### [Exercise goal]
Scan the lines below and report each one containing "four" by copying it.

### [Input records]
★ ★ ★ ★
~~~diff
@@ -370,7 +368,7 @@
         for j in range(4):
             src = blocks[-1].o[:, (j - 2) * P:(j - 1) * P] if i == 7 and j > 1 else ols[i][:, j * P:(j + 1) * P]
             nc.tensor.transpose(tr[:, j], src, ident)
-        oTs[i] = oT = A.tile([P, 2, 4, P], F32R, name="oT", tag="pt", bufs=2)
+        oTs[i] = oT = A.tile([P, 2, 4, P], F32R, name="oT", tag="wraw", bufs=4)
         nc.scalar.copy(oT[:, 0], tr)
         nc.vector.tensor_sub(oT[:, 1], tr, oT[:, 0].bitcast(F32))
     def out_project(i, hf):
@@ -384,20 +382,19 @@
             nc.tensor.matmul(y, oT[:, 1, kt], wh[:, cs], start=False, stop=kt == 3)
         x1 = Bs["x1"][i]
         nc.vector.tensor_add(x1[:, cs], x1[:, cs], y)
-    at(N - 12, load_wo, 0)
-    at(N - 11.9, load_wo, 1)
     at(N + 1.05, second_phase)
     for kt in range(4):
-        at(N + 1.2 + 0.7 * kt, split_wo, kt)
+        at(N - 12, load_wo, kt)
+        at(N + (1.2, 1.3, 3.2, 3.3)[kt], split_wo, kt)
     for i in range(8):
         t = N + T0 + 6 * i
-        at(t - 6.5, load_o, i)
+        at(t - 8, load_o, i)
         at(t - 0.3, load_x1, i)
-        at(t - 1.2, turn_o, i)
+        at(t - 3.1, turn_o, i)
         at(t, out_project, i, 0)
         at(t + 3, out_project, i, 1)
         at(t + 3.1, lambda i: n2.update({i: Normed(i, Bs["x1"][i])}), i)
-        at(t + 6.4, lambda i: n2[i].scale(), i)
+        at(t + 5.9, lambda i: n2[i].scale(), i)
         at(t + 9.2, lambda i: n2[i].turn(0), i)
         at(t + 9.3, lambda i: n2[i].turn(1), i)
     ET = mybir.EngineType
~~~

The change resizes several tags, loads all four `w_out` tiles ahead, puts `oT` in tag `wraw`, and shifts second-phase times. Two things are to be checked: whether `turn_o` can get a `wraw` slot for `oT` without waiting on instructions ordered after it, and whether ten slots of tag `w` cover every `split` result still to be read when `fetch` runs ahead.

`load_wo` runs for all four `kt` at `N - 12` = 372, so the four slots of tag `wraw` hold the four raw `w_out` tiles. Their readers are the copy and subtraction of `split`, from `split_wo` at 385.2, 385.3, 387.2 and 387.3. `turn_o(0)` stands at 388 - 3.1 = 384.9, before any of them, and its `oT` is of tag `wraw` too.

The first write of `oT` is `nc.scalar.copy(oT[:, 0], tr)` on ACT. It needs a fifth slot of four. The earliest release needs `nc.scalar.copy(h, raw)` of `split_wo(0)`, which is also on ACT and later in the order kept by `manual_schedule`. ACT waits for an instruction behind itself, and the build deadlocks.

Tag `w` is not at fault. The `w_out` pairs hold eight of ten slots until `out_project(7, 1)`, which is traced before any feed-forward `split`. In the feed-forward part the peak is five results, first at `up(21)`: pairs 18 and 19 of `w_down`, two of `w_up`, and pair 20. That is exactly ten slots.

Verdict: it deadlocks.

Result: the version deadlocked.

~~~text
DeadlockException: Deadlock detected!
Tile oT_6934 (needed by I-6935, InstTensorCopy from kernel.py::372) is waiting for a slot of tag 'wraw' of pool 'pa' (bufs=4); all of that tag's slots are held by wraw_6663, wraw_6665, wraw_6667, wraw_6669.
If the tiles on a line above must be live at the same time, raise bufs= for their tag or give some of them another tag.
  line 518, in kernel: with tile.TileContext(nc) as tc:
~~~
★ ★ ★ ★
### [Task solution]
The change resizes several tags, loads all four `w_out` tiles ahead, puts `oT` in tag `wraw`, and shifts second-phase times. Two things are to be checked: whether `turn_o` can get a `wraw` slot for `oT` without waiting on instructions ordered after it, and whether ten slots of tag `w` cover every `split` result still to be read when `fetch` runs ahead.
`load_wo` runs for all four `kt` at `N - 12` = 372, so the four slots of tag `wraw` hold the four raw `w_out` tiles. Their readers are the copy and subtraction of `split`, from `split_wo` at 385.2, 385.3, 387.2 and 387.3. `turn_o(0)` stands at 388 - 3.1 = 384.9, before any of them, and its `oT` is of tag `wraw` too.
The first write of `oT` is `nc.scalar.copy(oT[:, 0], tr)` on ACT. It needs a fifth slot of four. The earliest release needs `nc.scalar.copy(h, raw)` of `split_wo(0)`, which is also on ACT and later in the order kept by `manual_schedule`. ACT waits for an instruction behind itself, and the build deadlocks.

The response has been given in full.